- _WHAT YOU NEED TO DO_
Across all the entries, how many lines hold "pieces"? Answer with that number and nothing else.

Source records:
..............................

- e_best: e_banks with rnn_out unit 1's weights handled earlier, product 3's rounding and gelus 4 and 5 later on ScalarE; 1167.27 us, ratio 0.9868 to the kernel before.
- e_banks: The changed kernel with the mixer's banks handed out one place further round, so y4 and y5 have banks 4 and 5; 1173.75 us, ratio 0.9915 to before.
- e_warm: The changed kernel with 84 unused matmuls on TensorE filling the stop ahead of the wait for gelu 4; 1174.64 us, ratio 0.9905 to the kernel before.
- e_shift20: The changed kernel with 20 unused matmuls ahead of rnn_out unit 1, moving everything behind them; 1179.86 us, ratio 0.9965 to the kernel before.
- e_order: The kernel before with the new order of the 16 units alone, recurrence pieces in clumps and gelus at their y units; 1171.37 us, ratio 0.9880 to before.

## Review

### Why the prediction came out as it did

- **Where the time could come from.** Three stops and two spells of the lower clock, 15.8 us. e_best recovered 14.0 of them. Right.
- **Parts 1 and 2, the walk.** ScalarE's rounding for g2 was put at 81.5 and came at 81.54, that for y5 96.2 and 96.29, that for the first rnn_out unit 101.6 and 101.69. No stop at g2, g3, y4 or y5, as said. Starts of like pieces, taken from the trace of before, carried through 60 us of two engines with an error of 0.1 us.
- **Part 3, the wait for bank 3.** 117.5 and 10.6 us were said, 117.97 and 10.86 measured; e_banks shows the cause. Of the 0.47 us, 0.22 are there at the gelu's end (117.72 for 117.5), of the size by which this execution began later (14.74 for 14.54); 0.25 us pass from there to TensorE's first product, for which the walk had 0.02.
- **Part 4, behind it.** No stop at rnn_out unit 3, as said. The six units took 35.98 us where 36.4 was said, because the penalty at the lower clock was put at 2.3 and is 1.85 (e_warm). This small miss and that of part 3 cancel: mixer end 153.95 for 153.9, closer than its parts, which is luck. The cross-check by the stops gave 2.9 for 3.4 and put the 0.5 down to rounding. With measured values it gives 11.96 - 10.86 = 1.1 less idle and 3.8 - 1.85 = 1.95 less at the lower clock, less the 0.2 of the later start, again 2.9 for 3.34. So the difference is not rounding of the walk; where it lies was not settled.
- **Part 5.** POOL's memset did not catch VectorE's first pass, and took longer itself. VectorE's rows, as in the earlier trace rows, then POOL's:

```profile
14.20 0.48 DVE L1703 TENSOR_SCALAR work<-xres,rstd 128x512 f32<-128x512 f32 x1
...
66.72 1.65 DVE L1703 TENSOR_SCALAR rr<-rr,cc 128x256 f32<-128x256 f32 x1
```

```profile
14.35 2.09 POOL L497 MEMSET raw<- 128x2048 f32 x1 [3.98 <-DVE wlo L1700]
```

..............................

- _TASK ANSWER_
2